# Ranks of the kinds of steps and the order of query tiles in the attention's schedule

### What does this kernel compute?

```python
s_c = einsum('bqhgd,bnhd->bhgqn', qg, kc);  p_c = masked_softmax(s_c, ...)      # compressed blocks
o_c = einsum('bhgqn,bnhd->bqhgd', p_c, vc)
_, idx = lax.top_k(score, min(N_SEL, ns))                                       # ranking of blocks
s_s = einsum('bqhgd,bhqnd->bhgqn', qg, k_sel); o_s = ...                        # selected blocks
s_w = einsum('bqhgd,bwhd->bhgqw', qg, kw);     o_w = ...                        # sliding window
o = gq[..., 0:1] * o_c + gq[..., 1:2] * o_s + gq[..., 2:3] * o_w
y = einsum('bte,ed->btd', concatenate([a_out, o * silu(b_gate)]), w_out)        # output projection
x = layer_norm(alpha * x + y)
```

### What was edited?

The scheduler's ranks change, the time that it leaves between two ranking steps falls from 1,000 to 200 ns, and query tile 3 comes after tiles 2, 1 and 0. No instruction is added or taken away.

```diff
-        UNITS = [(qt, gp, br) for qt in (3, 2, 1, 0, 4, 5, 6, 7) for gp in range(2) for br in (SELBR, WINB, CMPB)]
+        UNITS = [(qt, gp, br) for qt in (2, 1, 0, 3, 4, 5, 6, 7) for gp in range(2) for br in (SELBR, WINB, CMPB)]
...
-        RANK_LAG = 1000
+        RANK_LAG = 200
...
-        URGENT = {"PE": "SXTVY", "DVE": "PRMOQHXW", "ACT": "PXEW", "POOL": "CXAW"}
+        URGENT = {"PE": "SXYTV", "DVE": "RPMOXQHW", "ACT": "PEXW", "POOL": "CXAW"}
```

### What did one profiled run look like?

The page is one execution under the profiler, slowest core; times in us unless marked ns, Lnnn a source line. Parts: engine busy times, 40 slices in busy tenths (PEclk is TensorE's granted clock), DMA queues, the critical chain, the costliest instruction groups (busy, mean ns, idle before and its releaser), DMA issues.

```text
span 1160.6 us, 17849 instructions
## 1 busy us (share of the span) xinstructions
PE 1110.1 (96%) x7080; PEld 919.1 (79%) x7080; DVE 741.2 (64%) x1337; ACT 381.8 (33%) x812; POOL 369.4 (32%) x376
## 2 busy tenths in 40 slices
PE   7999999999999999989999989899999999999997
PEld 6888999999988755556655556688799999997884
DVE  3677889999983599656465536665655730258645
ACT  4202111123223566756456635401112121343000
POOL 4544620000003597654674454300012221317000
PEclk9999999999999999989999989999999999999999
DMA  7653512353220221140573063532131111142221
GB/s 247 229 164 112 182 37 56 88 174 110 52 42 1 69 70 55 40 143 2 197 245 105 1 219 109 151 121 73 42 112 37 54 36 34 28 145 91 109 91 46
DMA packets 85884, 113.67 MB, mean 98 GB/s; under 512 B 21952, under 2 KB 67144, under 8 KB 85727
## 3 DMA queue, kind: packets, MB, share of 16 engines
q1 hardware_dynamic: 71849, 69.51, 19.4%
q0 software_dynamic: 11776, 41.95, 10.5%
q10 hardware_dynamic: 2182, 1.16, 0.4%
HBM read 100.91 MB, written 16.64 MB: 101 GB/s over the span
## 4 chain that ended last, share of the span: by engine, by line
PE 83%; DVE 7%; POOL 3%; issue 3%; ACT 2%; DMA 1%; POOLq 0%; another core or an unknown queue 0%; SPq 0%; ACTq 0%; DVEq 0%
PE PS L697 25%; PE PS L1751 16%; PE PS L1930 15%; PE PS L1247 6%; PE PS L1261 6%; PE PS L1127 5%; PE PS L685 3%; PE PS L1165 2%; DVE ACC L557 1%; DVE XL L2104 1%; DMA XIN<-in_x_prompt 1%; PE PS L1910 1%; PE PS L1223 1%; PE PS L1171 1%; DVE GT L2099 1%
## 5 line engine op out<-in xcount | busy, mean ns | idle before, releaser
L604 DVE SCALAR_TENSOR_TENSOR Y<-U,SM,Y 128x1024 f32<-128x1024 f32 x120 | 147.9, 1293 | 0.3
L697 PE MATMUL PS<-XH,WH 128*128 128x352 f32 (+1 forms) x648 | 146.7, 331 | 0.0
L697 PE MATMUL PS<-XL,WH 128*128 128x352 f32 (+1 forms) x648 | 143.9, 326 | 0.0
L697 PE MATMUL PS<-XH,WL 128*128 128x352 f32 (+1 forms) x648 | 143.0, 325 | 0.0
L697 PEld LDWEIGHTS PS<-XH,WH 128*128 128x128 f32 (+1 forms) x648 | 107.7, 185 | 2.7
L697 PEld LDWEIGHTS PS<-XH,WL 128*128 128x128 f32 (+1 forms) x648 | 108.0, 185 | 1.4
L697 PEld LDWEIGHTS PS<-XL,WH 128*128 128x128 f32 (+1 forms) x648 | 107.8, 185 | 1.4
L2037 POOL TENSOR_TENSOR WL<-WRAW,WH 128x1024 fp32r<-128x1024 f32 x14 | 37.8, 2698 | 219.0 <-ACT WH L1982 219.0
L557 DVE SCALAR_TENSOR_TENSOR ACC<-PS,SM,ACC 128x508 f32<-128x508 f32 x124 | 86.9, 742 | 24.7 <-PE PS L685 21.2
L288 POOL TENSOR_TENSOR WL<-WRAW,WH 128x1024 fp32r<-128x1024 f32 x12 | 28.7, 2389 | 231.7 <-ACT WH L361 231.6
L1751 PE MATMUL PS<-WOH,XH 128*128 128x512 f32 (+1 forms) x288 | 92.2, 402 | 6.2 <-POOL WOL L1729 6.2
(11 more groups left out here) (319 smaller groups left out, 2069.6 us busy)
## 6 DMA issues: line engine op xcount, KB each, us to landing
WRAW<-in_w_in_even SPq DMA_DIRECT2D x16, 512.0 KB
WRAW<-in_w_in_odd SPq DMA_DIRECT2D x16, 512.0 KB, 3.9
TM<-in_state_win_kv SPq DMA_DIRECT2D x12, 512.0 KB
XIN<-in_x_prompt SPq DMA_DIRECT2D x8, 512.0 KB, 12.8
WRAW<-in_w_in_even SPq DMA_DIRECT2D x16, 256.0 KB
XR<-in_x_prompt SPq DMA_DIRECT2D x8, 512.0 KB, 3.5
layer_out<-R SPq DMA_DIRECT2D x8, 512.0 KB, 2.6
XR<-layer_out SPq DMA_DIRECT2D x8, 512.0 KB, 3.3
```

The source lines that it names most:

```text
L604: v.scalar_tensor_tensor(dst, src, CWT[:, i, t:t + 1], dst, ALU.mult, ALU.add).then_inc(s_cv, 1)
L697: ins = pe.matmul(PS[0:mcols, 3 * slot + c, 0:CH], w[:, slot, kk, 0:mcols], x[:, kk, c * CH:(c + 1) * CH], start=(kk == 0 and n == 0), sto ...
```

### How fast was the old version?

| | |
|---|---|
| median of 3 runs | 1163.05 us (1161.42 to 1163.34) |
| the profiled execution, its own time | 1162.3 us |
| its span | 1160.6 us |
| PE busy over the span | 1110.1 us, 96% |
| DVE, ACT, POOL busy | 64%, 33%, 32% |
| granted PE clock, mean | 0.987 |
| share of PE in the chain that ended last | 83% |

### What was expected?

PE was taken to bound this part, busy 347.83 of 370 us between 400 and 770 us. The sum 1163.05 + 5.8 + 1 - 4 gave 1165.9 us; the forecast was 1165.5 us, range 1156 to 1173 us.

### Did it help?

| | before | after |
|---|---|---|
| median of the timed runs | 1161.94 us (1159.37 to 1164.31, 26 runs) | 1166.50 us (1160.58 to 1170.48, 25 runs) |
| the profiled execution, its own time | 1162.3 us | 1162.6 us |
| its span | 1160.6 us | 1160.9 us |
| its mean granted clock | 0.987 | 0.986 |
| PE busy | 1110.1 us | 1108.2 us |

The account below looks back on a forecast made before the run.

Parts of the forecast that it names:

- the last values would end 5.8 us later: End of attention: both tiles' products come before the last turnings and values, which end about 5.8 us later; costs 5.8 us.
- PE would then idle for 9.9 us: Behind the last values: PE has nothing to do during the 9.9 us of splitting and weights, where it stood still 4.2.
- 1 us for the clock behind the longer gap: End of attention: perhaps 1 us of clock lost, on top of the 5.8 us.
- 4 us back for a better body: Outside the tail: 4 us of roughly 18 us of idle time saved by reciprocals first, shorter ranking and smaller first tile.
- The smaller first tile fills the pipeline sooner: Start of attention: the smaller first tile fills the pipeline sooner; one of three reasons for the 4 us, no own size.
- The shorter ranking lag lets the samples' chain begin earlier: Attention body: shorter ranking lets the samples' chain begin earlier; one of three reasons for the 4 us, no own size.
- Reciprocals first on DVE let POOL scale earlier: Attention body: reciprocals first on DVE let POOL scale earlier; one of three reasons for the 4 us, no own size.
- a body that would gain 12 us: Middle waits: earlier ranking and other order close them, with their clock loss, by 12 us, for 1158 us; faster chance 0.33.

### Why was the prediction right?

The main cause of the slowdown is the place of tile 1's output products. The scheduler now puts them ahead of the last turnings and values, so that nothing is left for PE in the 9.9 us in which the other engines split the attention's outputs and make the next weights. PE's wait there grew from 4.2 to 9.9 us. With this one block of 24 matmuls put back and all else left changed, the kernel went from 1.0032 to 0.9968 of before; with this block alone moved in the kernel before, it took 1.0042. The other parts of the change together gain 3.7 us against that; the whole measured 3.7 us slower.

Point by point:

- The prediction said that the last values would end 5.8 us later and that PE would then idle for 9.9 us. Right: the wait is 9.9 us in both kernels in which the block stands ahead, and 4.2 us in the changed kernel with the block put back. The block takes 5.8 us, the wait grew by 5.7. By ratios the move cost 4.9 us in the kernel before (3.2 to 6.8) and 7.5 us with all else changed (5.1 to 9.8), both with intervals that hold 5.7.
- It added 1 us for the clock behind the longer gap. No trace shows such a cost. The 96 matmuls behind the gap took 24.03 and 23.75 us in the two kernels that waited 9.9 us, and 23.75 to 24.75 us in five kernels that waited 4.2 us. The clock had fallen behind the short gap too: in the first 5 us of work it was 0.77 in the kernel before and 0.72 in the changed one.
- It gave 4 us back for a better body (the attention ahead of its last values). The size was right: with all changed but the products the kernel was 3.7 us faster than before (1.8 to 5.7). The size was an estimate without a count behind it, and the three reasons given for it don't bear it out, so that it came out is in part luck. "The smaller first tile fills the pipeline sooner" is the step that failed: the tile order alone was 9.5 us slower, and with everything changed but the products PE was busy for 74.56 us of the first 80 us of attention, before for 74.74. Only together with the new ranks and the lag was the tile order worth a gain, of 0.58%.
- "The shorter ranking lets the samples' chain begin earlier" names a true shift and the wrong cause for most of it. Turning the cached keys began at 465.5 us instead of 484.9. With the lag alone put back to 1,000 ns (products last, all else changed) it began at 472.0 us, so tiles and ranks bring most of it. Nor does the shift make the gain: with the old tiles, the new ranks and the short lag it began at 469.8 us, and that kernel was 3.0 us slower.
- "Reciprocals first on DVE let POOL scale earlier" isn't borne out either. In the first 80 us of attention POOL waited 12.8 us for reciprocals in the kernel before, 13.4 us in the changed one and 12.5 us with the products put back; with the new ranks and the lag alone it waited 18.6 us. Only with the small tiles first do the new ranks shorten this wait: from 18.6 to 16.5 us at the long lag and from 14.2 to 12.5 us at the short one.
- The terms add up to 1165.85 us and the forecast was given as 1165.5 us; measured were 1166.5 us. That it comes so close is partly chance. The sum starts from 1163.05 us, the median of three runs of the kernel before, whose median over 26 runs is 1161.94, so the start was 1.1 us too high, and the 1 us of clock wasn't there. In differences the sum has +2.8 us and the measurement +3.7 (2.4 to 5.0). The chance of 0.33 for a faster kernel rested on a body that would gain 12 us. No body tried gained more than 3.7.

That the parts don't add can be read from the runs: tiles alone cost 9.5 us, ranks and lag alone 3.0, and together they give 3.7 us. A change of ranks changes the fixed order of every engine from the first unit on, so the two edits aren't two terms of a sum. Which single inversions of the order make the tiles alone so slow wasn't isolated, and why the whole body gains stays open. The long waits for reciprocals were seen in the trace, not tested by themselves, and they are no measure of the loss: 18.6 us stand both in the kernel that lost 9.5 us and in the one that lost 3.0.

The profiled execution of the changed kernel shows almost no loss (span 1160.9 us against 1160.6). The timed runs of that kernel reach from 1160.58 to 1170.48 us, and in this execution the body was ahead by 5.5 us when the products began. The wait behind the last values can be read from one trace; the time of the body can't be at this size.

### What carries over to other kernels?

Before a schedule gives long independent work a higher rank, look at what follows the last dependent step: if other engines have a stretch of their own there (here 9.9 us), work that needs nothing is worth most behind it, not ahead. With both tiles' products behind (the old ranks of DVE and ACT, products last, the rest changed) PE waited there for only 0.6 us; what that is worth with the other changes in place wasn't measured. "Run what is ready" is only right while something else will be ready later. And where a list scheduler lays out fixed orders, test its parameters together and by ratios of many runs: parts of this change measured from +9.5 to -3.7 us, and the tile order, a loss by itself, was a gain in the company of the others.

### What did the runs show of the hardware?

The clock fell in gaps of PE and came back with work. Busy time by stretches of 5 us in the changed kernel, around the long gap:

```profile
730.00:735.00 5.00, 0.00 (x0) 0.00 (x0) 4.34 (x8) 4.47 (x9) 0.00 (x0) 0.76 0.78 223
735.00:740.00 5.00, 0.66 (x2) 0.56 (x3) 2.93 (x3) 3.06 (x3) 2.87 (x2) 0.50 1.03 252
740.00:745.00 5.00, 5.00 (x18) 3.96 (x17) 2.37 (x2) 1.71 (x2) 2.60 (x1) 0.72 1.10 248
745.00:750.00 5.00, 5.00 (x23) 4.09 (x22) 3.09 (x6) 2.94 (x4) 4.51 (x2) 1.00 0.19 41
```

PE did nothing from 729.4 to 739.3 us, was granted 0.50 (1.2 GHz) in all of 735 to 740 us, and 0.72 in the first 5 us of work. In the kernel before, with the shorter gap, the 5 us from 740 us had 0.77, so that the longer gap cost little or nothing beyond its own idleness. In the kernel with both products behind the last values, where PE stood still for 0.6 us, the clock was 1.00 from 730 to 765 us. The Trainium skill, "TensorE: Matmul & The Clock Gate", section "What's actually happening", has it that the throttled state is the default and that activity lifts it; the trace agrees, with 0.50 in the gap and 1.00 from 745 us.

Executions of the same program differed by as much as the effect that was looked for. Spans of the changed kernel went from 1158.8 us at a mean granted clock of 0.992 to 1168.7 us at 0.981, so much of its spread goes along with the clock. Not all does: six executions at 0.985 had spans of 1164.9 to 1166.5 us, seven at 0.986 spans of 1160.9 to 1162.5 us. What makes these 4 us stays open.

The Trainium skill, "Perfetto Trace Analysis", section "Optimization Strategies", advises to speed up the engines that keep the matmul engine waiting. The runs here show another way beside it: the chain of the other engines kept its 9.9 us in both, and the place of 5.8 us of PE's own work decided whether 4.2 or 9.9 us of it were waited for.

+---+

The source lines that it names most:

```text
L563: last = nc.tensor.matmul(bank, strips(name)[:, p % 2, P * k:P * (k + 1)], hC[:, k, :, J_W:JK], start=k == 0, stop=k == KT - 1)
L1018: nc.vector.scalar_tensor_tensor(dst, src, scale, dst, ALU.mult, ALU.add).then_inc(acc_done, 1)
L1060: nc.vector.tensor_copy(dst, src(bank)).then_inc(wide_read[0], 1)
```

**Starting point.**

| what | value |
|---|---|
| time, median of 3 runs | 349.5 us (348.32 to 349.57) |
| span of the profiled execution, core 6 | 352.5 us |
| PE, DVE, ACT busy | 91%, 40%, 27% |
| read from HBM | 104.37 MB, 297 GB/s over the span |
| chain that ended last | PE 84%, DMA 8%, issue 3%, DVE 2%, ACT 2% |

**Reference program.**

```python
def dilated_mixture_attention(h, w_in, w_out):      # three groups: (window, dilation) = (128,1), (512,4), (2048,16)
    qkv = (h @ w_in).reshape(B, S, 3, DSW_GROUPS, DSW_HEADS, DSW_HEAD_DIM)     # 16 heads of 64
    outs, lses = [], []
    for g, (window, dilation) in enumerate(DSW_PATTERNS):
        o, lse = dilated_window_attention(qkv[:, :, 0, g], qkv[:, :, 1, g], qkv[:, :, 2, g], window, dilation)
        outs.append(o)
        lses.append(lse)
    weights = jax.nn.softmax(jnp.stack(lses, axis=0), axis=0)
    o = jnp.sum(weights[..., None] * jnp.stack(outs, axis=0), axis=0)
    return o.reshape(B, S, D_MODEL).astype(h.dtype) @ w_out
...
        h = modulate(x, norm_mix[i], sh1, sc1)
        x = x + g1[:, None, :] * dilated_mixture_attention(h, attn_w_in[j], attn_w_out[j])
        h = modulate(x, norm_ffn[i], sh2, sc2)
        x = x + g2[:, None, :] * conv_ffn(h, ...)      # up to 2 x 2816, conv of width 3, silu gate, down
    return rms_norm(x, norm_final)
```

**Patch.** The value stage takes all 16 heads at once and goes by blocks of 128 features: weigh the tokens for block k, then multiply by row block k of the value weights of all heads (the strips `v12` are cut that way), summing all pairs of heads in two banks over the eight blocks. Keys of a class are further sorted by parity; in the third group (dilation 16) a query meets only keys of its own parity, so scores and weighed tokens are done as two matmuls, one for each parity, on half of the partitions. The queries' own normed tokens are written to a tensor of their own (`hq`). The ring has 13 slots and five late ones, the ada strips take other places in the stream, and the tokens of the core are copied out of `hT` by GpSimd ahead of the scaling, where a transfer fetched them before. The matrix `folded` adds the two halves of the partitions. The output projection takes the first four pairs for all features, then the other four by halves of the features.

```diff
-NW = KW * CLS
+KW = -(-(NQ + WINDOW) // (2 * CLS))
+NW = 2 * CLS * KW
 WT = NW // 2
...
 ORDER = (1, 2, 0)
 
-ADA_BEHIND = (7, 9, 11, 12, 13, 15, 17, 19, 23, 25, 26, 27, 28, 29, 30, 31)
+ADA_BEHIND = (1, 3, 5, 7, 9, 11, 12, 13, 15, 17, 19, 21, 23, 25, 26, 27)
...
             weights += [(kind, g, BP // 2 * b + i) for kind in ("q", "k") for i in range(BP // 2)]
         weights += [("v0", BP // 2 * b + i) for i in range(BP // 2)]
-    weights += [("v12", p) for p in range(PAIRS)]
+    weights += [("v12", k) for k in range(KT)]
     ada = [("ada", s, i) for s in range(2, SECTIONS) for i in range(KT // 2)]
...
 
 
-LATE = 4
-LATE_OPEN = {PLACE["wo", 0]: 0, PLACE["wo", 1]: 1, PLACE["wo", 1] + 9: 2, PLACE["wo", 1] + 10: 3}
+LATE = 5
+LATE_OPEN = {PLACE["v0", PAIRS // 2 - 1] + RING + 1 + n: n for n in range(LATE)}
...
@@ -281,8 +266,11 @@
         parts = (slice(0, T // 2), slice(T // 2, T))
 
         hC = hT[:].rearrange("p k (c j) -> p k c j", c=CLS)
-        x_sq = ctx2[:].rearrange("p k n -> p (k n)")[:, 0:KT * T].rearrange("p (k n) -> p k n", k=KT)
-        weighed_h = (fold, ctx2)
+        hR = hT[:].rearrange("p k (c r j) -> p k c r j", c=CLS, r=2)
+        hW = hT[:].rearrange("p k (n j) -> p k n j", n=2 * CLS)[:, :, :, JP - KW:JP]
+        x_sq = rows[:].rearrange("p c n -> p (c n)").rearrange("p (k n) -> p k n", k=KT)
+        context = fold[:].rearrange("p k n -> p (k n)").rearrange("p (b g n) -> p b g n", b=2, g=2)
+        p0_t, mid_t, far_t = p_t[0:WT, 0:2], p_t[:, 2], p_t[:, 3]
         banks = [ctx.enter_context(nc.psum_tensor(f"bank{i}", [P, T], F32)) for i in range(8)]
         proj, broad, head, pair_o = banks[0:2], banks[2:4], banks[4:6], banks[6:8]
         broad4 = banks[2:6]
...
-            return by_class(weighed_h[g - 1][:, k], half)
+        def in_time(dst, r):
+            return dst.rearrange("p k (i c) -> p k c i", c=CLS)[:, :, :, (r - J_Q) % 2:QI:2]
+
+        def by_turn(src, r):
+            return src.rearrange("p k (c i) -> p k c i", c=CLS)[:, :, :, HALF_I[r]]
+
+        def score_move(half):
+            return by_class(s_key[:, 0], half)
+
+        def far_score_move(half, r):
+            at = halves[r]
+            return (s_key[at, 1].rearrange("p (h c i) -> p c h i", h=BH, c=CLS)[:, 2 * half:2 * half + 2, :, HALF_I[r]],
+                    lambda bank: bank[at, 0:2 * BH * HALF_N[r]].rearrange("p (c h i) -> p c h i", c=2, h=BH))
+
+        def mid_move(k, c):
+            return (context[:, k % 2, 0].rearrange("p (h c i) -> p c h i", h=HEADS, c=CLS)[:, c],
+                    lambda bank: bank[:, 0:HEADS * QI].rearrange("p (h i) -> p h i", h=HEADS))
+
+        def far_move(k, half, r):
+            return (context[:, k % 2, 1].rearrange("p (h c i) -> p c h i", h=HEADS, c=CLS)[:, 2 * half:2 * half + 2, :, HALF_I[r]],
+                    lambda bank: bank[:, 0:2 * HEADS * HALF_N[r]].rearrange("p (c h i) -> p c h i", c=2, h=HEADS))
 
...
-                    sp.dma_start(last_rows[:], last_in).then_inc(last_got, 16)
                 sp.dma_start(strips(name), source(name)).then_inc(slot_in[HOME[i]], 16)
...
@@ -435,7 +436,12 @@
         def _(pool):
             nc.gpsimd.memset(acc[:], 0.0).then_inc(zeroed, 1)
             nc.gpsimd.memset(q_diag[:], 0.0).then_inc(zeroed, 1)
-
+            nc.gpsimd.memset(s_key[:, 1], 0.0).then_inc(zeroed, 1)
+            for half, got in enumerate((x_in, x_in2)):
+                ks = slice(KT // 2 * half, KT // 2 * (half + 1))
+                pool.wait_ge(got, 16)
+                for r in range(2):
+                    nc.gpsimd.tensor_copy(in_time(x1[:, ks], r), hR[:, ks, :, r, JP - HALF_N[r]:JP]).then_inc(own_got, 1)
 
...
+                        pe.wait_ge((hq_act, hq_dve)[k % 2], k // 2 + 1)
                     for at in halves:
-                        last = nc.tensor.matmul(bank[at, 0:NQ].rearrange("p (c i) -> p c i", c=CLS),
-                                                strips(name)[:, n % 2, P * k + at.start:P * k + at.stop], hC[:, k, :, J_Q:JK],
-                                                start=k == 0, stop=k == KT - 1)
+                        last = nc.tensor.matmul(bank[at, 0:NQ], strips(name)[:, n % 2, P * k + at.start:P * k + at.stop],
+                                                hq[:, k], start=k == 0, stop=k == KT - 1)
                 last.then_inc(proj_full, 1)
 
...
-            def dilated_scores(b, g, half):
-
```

+---+

### Action item
In the entries above, the lines between the one holding "Parts of the forecast" and the one holding "- The shorter", inclusive, are to be printed exactly as written, and those alone.

### Exercise output
Parts of the forecast that it names:

- the last values would end 5.8 us later: End of attention: both tiles' products come before the last turnings and values, which end about 5.8 us later; costs 5.8 us.
- PE would then idle for 9.9 us: Behind the last values: PE has nothing to do during the 9.9 us of splitting and weights, where it stood still 4.2.
- 1 us for the clock behind the longer gap: End of attention: perhaps 1 us of clock lost, on top of the 5.8 us.
- 4 us back for a better body: Outside the tail: 4 us of roughly 18 us of idle time saved by reciprocals first, shorter ranking and smaller first tile.
- The smaller first tile fills the pipeline sooner: Start of attention: the smaller first tile fills the pipeline sooner; one of three reasons for the 4 us, no own size.
- The shorter ranking lag lets the samples' chain begin earlier: Attention body: shorter ranking lets the samples' chain begin earlier; one of three reasons for the 4 us, no own size.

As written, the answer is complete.